*YOUR GOAL*. Please repeat the lines below, exactly and only, from the one that holds "D_MODEL = 1024" through the one that holds "lnx_b: float32 [1, 512]".

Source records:

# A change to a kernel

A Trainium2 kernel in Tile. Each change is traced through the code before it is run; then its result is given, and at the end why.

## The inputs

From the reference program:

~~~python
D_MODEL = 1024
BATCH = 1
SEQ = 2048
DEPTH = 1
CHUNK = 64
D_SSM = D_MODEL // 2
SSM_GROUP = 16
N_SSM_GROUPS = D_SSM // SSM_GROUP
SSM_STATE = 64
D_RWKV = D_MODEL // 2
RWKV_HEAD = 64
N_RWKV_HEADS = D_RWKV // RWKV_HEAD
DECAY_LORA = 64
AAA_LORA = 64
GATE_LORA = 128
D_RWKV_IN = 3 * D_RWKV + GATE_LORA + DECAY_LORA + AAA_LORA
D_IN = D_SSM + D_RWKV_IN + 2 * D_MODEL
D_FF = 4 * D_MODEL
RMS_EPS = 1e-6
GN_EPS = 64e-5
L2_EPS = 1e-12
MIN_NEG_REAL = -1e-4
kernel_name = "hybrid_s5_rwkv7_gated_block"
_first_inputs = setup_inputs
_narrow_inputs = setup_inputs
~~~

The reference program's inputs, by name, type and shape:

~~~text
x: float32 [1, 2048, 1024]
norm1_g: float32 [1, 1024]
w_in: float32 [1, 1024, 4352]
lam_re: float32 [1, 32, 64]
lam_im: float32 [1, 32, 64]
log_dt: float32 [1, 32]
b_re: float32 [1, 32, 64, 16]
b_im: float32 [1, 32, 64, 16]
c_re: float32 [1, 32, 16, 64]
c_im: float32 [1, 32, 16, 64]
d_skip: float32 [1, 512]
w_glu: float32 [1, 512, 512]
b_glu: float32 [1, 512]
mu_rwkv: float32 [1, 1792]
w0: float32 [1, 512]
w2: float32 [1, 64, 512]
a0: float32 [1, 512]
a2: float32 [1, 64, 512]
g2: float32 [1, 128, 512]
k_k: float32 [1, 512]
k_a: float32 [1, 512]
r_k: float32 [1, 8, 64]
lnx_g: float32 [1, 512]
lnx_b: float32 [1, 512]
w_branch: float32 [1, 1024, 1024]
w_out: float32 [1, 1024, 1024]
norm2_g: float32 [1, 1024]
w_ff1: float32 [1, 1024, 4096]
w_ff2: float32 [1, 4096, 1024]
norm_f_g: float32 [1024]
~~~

*EXERCISE SOLUTION*.
D_MODEL = 1024
BATCH = 1
SEQ = 2048
DEPTH = 1
CHUNK = 64
D_SSM = D_MODEL // 2
SSM_GROUP = 16
N_SSM_GROUPS = D_SSM // SSM_GROUP
SSM_STATE = 64
D_RWKV = D_MODEL // 2
RWKV_HEAD = 64
N_RWKV_HEADS = D_RWKV // RWKV_HEAD
DECAY_LORA = 64
AAA_LORA = 64
GATE_LORA = 128
D_RWKV_IN = 3 * D_RWKV + GATE_LORA + DECAY_LORA + AAA_LORA
D_IN = D_SSM + D_RWKV_IN + 2 * D_MODEL
D_FF = 4 * D_MODEL
RMS_EPS = 1e-6
GN_EPS = 64e-5
L2_EPS = 1e-12
MIN_NEG_REAL = -1e-4
kernel_name = "hybrid_s5_rwkv7_gated_block"
_first_inputs = setup_inputs
_narrow_inputs = setup_inputs
~~~

The reference program's inputs, by name, type and shape:

~~~text
x: float32 [1, 2048, 1024]
norm1_g: float32 [1, 1024]
w_in: float32 [1, 1024, 4352]
lam_re: float32 [1, 32, 64]
lam_im: float32 [1, 32, 64]
log_dt: float32 [1, 32]
b_re: float32 [1, 32, 64, 16]
b_im: float32 [1, 32, 64, 16]
c_re: float32 [1, 32, 16, 64]
c_im: float32 [1, 32, 16, 64]
d_skip: float32 [1, 512]
w_glu: float32 [1, 512, 512]
b_glu: float32 [1, 512]
mu_rwkv: float32 [1, 1792]
w0: float32 [1, 512]
w2: float32 [1, 64, 512]
a0: float32 [1, 512]
a2: float32 [1, 64, 512]
g2: float32 [1, 128, 512]
k_k: float32 [1, 512]
k_a: float32 [1, 512]
r_k: float32 [1, 8, 64]
lnx_g: float32 [1, 512]
lnx_b: float32 [1, 512]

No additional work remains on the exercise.